Task directions
The number of lines below containing the word "place" is all that should be returned.

Recorded data
##########

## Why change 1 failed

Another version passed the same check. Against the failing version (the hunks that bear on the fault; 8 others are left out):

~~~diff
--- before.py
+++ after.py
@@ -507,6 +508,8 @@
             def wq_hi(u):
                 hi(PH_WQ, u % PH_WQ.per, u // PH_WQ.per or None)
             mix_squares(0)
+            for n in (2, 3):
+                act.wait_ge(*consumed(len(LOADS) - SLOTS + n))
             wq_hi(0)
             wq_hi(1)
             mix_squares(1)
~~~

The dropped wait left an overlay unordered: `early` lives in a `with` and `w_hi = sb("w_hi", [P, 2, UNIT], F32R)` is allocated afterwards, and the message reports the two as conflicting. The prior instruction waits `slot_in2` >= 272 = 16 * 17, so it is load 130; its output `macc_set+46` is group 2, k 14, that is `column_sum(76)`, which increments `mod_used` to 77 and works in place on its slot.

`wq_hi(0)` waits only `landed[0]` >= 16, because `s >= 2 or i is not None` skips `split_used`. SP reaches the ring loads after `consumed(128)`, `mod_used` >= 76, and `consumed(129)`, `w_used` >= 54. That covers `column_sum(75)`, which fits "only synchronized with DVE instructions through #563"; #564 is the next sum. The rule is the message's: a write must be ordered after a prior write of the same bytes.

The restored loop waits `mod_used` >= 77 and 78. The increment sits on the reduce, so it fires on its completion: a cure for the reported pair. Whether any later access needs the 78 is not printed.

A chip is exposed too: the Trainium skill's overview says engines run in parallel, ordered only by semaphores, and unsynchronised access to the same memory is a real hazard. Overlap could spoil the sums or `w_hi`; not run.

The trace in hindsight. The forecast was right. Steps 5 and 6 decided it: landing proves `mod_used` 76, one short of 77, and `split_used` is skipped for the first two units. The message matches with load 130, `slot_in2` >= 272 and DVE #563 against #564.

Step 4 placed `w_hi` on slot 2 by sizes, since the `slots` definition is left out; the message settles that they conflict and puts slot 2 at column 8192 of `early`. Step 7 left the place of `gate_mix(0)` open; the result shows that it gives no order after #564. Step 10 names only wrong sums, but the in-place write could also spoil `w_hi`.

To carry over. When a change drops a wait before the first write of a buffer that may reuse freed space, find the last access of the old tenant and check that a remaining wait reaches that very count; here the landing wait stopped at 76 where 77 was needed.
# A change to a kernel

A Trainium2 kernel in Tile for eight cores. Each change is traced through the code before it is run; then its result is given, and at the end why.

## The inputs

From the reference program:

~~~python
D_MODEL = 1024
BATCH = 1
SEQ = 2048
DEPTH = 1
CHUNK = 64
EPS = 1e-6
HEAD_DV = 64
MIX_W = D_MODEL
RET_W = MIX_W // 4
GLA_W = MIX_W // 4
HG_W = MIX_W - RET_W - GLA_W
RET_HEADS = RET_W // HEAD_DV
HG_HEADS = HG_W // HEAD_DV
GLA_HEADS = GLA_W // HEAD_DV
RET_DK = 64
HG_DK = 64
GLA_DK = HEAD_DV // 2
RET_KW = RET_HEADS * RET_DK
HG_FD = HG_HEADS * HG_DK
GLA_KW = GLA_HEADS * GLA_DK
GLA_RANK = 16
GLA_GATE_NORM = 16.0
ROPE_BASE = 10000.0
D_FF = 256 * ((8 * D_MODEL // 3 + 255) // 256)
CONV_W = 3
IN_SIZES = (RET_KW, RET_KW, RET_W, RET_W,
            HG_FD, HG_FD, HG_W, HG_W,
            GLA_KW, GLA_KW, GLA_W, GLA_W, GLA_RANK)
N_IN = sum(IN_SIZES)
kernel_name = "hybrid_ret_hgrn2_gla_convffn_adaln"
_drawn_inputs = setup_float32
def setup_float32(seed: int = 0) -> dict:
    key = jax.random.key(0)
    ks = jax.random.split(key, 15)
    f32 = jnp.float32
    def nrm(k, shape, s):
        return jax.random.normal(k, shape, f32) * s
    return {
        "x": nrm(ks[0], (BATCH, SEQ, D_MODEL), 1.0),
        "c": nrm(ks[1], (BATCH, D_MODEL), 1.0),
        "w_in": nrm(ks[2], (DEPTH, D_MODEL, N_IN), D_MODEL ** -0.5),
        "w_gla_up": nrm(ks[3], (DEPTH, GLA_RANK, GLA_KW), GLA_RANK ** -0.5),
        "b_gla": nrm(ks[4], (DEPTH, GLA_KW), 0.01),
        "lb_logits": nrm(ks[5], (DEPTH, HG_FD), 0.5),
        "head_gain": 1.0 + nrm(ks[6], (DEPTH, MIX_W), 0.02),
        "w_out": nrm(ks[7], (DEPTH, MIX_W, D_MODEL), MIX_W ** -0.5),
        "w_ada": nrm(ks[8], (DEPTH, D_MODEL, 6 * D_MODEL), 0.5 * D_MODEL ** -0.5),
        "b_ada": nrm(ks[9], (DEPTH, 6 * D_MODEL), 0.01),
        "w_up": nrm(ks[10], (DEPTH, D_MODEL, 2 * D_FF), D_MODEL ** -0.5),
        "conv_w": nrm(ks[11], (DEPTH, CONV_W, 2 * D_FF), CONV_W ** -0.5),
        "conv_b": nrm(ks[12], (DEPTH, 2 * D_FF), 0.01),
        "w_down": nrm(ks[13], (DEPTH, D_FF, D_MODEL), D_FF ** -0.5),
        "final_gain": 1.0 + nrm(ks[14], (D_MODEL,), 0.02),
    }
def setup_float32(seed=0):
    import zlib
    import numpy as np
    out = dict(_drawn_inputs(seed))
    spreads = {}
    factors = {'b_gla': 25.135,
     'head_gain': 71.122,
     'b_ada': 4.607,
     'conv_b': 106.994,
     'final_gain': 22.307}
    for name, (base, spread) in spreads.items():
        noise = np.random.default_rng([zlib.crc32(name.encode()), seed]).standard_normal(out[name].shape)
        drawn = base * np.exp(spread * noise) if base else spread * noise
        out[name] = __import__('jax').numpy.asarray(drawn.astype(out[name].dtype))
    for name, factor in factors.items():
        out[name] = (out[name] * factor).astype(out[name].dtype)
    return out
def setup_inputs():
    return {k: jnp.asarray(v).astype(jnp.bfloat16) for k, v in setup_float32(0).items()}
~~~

##########

Answer to this problem
2